**What the task requires**
Every line of the records below that has the word "append" should be copied.

**Records for this task**
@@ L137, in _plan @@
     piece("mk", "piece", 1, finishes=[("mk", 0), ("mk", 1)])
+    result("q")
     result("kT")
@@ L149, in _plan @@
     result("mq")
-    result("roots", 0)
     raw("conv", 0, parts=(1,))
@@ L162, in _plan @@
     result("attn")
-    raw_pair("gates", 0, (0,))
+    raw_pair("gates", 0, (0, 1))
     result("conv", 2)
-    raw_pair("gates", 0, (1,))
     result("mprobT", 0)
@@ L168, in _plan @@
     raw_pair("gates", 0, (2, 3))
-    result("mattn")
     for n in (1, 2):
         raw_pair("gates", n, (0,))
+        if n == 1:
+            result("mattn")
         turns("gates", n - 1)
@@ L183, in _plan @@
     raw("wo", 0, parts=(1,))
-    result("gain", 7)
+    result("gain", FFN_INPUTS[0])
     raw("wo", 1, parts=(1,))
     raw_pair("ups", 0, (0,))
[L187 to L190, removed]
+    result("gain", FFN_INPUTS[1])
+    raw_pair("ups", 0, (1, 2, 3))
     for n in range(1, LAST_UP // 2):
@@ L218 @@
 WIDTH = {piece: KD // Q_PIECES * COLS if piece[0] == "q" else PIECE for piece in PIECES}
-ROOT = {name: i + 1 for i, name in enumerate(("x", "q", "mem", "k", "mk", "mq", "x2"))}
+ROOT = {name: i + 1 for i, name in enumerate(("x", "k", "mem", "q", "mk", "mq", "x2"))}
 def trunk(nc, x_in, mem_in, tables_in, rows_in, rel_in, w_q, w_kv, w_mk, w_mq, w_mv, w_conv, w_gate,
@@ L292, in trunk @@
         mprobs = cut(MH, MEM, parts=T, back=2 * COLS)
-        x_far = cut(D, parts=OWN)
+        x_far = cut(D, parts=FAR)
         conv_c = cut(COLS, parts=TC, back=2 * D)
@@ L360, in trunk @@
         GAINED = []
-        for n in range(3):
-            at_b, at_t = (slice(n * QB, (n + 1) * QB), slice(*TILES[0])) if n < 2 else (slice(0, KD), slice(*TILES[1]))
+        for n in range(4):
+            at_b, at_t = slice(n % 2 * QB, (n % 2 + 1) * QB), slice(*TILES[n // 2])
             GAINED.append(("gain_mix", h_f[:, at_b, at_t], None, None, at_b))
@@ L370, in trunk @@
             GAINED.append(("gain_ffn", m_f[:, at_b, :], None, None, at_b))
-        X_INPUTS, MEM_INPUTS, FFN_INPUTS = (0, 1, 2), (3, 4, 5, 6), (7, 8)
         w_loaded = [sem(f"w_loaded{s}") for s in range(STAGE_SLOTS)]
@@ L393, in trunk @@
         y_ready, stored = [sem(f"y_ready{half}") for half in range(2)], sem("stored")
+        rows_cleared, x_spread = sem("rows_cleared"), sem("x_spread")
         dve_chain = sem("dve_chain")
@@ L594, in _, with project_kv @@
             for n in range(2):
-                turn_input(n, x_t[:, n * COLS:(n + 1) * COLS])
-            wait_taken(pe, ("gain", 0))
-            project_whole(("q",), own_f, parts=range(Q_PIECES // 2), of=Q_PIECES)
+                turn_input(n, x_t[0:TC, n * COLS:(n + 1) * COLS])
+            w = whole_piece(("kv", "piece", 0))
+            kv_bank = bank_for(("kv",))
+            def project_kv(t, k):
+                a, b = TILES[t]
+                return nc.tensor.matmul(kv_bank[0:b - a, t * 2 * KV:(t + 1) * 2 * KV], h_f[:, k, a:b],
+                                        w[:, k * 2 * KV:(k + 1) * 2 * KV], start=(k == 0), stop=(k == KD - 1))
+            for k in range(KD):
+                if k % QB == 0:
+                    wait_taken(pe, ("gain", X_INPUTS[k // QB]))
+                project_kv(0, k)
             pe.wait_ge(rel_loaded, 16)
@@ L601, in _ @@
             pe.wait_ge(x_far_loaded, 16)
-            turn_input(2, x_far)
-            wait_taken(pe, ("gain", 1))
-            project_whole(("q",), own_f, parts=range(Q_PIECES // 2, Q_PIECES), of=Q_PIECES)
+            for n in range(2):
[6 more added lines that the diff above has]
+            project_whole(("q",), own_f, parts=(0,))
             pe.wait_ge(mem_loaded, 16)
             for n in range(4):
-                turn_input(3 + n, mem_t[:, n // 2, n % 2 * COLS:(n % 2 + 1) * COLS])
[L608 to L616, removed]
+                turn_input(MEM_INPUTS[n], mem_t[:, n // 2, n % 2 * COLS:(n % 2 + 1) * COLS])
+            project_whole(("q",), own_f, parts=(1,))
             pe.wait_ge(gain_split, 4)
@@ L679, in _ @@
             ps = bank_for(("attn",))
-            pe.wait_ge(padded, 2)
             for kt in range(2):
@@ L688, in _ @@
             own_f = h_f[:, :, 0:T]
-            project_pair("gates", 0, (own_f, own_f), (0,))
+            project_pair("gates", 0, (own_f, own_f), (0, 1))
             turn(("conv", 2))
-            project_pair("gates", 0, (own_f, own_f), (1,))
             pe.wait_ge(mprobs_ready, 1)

**Answer area**
             GAINED.append(("gain_mix", h_f[:, at_b, at_t], None, None, at_b))
             GAINED.append(("gain_ffn", m_f[:, at_b, :], None, None, at_b))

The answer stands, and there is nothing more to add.